Dataset entries
════

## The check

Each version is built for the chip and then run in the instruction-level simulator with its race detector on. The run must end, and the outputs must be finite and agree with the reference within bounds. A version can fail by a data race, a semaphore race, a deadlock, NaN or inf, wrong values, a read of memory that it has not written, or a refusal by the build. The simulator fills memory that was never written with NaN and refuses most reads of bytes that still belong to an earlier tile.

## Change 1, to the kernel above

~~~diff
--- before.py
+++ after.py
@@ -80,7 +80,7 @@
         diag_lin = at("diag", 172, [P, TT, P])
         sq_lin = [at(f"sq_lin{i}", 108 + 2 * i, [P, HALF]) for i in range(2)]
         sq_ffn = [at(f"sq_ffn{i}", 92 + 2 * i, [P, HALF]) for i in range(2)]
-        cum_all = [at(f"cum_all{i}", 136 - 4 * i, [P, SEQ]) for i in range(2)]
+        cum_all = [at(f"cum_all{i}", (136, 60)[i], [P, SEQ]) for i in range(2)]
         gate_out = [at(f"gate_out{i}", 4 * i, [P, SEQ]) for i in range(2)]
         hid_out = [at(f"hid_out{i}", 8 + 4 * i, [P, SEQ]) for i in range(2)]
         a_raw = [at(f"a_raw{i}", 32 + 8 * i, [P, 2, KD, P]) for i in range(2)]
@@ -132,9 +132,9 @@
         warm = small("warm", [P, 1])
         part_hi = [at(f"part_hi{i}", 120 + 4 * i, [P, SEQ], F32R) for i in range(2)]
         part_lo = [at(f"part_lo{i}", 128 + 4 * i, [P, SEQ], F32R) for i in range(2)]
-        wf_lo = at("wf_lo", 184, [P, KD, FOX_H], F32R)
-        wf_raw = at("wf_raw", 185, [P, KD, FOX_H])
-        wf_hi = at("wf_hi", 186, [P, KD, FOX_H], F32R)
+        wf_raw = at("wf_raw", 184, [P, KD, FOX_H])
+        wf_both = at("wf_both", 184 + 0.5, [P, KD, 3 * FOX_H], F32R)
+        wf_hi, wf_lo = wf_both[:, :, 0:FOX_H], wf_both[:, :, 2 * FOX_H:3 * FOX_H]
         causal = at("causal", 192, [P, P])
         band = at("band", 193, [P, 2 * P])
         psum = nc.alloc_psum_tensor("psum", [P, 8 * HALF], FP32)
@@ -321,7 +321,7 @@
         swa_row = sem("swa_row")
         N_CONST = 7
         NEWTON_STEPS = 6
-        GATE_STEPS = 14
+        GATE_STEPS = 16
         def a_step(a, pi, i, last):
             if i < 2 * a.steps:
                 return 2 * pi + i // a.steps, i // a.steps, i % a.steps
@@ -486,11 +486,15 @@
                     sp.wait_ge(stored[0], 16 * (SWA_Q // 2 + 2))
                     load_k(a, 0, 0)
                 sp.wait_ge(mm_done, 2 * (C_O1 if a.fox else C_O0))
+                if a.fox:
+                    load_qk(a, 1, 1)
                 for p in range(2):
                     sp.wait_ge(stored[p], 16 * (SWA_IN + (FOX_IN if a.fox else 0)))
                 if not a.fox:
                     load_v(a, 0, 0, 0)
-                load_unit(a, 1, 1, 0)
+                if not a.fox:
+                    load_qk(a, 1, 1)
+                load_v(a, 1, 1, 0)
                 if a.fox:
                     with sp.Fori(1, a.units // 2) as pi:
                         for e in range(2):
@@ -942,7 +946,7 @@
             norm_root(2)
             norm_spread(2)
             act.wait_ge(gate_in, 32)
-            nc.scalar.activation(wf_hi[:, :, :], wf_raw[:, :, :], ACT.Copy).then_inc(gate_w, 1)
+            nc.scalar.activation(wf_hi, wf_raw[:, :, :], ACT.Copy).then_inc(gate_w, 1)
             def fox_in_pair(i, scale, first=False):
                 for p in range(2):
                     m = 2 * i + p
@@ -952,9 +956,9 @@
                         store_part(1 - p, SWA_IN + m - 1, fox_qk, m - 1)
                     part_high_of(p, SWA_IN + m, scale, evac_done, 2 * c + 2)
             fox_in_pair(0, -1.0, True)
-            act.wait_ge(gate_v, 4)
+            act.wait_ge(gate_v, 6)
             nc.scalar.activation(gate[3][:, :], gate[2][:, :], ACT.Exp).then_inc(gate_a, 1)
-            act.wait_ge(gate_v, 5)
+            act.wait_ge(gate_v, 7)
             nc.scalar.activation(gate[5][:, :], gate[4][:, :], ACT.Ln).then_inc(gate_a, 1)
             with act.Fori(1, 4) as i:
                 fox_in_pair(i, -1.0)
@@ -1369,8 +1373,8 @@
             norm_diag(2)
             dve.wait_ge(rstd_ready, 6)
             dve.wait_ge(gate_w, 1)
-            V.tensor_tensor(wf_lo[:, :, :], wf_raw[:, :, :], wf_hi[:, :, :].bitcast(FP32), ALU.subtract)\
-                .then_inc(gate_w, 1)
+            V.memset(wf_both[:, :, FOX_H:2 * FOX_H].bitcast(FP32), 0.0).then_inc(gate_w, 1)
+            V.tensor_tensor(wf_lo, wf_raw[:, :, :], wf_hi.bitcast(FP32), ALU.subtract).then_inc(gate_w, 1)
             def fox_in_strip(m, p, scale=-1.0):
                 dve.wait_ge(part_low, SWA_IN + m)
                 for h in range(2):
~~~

════

PROBLEM TO SOLVE: What you return must be the lines above that run from the line with "-132,9 +132,9 @@" to the line with "193, [P, 2 * P])", inclusive, each copied exactly.

EXERCISE OUTPUT:
@@ -132,9 +132,9 @@
         warm = small("warm", [P, 1])
         part_hi = [at(f"part_hi{i}", 120 + 4 * i, [P, SEQ], F32R) for i in range(2)]
         part_lo = [at(f"part_lo{i}", 128 + 4 * i, [P, SEQ], F32R) for i in range(2)]
-        wf_lo = at("wf_lo", 184, [P, KD, FOX_H], F32R)
-        wf_raw = at("wf_raw", 185, [P, KD, FOX_H])
-        wf_hi = at("wf_hi", 186, [P, KD, FOX_H], F32R)
+        wf_raw = at("wf_raw", 184, [P, KD, FOX_H])
+        wf_both = at("wf_both", 184 + 0.5, [P, KD, 3 * FOX_H], F32R)
+        wf_hi, wf_lo = wf_both[:, :, 0:FOX_H], wf_both[:, :, 2 * FOX_H:3 * FOX_H]
         causal = at("causal", 192, [P, P])
         band = at("band", 193, [P, 2 * P])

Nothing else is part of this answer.